INFORMATION PROVIDED:
"""

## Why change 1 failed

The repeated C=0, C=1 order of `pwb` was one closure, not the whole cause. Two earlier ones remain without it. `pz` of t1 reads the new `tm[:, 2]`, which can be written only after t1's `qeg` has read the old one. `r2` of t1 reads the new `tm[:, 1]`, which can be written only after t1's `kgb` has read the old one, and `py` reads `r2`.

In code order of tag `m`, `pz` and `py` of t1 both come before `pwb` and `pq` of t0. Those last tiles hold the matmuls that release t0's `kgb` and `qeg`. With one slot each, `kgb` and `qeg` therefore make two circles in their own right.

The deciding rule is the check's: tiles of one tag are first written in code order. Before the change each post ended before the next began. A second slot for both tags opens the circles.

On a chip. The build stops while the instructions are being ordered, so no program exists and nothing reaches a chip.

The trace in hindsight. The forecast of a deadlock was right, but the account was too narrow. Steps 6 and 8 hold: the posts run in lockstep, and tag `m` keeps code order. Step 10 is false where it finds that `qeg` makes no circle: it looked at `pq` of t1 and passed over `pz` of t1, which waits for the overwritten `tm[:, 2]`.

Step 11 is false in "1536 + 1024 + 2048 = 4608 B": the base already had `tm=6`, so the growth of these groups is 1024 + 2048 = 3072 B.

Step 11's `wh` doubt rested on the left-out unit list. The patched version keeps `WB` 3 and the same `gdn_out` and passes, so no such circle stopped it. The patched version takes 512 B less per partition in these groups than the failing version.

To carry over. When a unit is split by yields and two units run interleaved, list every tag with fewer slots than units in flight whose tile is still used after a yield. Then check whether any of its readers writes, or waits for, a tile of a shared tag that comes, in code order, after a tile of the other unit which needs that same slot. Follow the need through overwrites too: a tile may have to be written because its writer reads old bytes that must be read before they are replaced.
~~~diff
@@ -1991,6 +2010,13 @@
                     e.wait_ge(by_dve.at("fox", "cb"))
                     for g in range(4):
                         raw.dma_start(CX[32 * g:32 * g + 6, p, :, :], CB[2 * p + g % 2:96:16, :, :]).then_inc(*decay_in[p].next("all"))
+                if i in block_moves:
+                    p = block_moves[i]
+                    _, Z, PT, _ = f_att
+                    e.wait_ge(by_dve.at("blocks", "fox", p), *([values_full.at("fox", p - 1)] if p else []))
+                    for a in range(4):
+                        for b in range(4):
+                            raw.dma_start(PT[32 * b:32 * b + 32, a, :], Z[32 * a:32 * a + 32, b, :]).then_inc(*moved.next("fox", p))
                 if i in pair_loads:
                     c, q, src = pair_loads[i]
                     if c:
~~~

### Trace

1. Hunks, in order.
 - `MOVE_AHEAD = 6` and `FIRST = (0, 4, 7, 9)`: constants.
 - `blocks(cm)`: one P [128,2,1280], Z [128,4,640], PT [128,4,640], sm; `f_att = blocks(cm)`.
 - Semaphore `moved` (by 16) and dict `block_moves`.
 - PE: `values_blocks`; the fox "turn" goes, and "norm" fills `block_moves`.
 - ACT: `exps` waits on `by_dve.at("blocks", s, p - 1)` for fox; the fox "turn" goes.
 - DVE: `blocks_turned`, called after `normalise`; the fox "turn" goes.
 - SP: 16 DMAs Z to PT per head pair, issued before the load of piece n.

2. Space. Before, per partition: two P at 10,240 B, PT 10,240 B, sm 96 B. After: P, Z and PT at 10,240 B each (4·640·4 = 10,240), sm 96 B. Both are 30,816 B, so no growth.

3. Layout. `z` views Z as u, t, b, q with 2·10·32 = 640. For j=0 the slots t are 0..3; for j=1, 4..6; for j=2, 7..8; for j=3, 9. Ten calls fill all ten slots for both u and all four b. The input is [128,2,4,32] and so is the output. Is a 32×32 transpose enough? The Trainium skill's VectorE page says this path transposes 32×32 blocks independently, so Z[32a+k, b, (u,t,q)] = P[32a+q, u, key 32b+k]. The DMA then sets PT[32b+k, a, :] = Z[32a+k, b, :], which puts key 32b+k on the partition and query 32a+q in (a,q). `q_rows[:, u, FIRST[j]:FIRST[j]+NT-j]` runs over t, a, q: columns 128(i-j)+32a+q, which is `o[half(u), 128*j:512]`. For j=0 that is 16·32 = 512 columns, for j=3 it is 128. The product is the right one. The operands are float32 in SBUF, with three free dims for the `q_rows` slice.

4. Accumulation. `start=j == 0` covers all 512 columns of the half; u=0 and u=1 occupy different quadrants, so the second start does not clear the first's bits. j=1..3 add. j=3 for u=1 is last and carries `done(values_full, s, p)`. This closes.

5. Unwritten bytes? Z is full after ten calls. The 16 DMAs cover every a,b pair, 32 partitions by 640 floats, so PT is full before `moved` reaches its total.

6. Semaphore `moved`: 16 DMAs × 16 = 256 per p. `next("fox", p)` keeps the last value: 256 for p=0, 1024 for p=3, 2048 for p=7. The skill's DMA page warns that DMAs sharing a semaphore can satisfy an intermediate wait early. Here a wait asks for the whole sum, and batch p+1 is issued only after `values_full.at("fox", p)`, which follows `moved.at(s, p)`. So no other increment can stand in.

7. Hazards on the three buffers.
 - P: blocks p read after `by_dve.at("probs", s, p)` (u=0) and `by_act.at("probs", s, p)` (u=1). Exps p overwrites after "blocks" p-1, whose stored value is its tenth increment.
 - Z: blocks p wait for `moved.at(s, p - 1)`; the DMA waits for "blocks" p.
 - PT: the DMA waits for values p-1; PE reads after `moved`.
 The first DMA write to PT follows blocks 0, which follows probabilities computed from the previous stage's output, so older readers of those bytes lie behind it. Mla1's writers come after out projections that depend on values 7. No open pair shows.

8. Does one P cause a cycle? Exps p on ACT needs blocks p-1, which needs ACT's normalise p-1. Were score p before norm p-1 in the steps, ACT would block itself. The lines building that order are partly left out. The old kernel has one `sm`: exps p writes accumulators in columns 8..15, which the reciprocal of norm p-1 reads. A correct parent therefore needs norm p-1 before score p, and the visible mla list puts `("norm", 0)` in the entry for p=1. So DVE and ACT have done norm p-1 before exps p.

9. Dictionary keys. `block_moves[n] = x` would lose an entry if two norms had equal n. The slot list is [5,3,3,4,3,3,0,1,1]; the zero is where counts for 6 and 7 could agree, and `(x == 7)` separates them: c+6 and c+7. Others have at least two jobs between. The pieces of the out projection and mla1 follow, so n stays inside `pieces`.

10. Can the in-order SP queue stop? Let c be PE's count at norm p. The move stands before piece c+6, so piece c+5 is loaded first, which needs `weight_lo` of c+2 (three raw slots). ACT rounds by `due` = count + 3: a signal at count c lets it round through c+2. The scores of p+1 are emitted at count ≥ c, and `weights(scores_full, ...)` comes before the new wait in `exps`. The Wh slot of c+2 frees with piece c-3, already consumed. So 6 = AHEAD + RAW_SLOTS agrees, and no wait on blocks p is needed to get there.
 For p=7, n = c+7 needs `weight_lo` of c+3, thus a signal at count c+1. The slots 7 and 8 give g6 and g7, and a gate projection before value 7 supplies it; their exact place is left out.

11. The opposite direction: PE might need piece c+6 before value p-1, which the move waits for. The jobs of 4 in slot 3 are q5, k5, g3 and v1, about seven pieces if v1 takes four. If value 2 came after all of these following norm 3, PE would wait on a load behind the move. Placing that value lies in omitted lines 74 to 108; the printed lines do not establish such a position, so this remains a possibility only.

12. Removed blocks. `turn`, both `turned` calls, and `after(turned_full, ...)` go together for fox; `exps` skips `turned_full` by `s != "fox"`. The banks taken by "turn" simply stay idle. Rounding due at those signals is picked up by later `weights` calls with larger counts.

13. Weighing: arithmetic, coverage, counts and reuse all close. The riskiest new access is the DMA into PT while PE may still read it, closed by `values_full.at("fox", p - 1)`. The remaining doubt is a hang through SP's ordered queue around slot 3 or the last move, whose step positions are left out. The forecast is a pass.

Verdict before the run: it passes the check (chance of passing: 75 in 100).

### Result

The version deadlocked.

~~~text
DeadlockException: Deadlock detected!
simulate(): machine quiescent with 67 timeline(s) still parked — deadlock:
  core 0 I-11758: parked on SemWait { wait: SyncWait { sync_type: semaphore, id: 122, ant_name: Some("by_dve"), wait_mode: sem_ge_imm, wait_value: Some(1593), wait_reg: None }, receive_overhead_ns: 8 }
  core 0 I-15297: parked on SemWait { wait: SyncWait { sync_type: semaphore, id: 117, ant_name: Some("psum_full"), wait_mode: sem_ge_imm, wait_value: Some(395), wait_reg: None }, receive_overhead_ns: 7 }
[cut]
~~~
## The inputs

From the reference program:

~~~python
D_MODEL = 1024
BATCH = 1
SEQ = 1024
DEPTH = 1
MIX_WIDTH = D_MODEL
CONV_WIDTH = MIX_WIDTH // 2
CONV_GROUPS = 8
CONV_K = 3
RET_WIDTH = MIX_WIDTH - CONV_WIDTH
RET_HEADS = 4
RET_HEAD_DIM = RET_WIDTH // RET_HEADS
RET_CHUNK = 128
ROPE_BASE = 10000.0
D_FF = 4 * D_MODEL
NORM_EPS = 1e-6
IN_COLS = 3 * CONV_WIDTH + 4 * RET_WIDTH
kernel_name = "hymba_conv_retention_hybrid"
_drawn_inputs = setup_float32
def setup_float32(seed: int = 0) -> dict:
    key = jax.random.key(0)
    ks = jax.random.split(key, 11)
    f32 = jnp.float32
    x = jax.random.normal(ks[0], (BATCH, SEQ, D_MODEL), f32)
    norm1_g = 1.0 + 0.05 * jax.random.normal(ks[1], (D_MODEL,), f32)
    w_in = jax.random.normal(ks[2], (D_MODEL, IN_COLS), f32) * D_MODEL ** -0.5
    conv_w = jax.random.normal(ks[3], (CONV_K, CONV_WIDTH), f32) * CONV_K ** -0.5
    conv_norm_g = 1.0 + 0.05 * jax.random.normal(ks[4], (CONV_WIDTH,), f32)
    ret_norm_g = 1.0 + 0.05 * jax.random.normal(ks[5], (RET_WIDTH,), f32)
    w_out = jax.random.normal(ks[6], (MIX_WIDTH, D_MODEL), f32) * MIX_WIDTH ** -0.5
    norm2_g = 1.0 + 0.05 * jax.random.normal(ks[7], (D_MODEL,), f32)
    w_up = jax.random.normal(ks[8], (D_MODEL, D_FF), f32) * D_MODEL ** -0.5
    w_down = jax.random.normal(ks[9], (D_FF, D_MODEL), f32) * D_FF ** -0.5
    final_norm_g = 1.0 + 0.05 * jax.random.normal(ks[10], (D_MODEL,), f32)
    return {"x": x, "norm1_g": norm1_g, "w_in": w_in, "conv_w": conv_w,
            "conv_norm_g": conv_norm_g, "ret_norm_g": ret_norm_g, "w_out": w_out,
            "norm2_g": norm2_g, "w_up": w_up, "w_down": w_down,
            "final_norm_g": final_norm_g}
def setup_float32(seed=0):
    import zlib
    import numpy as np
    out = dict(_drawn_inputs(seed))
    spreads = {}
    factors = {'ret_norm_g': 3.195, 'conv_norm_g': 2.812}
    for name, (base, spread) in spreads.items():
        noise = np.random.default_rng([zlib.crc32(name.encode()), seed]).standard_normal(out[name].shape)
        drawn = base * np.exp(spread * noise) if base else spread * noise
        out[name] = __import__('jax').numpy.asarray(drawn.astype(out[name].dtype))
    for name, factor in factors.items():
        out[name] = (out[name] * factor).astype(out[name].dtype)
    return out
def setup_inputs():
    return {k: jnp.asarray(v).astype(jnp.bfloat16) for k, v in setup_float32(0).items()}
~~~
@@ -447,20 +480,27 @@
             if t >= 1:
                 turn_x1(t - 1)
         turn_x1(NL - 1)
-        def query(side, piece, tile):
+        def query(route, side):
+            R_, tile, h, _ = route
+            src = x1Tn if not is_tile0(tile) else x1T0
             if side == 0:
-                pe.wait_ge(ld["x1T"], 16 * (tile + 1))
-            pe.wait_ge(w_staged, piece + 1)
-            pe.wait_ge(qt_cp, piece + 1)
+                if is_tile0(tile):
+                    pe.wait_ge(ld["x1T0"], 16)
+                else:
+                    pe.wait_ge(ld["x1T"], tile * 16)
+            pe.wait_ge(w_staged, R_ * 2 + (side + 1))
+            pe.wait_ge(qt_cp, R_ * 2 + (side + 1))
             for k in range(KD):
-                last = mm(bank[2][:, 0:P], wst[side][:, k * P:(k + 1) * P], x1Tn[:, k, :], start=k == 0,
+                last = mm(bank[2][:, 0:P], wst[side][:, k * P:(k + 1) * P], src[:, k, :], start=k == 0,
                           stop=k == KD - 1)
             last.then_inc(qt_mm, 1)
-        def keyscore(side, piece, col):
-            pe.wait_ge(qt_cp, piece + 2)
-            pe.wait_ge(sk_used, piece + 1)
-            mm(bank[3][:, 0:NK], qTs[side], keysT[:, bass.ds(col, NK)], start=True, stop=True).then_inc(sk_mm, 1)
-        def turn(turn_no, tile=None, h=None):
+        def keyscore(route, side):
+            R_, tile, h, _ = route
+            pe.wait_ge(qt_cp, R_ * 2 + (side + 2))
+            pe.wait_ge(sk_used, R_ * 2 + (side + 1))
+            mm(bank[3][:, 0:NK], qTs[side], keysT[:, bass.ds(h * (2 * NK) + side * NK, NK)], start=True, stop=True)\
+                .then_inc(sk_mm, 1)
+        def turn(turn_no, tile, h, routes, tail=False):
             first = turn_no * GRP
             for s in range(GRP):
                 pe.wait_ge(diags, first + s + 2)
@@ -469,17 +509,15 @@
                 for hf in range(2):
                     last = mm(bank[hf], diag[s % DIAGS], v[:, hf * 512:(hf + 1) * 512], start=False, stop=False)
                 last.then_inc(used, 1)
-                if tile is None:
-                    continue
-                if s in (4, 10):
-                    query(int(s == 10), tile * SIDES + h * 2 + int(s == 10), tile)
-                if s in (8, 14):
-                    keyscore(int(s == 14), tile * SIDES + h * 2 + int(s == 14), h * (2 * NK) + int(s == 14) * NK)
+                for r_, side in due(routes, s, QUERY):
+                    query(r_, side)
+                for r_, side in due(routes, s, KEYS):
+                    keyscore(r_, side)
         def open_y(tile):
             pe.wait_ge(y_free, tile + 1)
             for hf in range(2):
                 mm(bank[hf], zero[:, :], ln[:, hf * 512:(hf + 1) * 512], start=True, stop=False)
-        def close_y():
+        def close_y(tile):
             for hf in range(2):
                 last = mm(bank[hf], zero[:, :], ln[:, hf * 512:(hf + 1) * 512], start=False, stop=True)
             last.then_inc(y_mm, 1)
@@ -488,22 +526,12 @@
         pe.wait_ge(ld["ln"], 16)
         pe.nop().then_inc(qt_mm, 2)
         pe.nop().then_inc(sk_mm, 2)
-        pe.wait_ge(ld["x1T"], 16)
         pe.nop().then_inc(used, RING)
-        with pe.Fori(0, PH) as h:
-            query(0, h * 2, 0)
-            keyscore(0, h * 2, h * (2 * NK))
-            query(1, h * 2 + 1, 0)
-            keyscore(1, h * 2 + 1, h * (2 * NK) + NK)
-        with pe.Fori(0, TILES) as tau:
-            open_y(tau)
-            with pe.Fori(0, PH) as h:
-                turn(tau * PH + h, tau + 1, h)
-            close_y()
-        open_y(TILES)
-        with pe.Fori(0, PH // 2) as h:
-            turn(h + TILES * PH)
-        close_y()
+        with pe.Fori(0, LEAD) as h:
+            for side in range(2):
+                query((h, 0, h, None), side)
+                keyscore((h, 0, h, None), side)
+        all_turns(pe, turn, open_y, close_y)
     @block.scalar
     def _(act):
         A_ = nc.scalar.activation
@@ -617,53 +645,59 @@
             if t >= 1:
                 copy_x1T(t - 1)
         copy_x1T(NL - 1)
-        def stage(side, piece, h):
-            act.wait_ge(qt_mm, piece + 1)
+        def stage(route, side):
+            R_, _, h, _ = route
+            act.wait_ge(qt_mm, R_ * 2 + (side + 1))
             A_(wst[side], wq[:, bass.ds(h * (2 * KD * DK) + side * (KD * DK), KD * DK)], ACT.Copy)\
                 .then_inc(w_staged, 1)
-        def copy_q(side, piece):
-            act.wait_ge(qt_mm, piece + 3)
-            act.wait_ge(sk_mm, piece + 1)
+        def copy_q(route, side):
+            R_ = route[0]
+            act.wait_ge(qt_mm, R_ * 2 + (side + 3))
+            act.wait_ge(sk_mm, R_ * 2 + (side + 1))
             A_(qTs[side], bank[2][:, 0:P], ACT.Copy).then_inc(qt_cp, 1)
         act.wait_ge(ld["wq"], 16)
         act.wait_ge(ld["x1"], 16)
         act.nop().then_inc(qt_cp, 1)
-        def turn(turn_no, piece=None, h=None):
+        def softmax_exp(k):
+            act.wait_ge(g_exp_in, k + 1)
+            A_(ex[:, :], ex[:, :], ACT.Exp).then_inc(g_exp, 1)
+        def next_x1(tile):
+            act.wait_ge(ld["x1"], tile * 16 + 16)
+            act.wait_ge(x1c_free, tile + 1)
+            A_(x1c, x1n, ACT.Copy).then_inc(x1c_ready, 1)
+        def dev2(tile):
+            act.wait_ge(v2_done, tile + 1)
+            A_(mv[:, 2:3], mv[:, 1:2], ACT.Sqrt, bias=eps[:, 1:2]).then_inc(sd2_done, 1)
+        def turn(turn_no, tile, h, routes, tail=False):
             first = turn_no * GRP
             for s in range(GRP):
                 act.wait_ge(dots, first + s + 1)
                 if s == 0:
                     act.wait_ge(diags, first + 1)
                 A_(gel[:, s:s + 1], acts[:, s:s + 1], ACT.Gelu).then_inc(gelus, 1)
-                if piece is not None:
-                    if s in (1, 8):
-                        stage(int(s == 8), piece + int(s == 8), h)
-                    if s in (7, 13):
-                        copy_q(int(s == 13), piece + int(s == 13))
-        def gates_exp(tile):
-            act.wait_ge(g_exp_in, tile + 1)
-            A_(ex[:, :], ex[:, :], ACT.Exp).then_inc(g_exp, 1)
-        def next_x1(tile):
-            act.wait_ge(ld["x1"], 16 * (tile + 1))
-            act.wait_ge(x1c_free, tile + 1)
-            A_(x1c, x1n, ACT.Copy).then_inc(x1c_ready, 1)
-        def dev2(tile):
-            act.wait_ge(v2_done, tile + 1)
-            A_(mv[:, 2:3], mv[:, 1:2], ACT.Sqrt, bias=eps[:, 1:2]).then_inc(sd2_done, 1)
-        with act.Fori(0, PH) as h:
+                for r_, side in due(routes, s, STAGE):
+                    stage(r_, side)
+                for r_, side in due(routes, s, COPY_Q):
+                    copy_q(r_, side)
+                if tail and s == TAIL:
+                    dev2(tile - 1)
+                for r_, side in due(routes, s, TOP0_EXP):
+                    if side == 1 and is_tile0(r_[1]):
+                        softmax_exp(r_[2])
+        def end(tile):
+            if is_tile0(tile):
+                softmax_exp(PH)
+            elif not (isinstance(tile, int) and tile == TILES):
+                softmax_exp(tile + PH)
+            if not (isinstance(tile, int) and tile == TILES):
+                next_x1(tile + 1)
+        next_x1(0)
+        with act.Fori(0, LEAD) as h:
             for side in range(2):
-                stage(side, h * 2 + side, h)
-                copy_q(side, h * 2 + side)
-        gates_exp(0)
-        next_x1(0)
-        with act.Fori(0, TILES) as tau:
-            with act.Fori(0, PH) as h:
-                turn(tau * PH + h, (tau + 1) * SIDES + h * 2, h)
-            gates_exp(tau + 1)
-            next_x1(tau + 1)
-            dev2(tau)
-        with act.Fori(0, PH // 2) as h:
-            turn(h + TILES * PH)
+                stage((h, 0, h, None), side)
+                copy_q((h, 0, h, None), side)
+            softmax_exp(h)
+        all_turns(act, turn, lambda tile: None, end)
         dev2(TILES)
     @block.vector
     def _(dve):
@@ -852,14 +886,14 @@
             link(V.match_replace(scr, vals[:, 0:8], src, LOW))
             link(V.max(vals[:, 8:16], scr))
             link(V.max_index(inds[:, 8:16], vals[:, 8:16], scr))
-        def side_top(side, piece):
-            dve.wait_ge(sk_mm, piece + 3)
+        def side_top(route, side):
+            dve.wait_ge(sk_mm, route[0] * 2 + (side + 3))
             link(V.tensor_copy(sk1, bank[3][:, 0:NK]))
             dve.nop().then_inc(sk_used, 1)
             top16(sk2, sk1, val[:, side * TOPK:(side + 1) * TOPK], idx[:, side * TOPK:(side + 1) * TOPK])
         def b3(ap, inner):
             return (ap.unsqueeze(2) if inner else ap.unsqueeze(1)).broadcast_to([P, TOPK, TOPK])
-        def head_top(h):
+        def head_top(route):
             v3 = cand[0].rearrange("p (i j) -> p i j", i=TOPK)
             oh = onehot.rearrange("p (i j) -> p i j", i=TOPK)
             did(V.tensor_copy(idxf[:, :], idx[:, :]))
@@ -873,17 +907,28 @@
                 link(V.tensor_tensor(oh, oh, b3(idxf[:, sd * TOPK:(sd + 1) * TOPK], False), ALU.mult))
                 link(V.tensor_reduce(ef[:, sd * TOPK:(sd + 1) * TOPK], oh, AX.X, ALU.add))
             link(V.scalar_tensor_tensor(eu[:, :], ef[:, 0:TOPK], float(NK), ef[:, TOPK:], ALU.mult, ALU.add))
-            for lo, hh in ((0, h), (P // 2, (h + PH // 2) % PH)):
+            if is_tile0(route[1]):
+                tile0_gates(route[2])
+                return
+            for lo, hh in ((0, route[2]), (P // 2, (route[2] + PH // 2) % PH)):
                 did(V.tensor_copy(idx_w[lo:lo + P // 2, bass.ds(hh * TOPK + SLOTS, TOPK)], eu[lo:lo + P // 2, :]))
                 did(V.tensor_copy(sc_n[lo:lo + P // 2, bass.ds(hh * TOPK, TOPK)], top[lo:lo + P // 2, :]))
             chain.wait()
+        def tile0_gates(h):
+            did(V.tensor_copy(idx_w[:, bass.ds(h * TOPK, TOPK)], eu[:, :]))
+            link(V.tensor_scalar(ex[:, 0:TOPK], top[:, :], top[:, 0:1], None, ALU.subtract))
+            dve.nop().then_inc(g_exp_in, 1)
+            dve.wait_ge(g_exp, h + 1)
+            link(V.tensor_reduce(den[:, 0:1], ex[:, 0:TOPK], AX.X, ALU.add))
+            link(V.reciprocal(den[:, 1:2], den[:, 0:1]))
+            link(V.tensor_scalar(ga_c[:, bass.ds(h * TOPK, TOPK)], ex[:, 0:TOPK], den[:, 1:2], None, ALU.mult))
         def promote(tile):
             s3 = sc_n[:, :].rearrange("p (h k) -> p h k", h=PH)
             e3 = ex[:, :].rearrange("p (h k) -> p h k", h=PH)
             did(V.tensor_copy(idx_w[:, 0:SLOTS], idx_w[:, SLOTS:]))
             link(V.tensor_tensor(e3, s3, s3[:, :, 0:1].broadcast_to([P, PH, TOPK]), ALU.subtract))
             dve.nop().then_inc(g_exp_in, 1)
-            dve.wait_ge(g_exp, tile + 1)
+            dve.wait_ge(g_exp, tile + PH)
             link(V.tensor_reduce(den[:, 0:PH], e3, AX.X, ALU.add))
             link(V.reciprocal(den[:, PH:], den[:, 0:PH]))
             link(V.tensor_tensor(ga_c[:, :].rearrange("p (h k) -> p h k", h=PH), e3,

"""

YOUR OBJECTIVE: All lines above from the one holding "(by 16) and" to the one holding "2. Space. Before, per", inclusive, are to be copied exactly; no other line is wanted.

ANSWER TO THE PROBLEM:
 - Semaphore `moved` (by 16) and dict `block_moves`.
 - PE: `values_blocks`; the fox "turn" goes, and "norm" fills `block_moves`.
 - ACT: `exps` waits on `by_dve.at("blocks", s, p - 1)` for fox; the fox "turn" goes.
 - DVE: `blocks_turned`, called after `normalise`; the fox "turn" goes.
 - SP: 16 DMAs Z to PT per head pair, issued before the load of piece n.

2. Space. Before, per partition: two P at 10,240 B, PT 10,240 B, sm 96 B. After: P, Z and PT at 10,240 B each (4·640·4 = 10,240), sm 96 B. Both are 30,816 B, so no growth.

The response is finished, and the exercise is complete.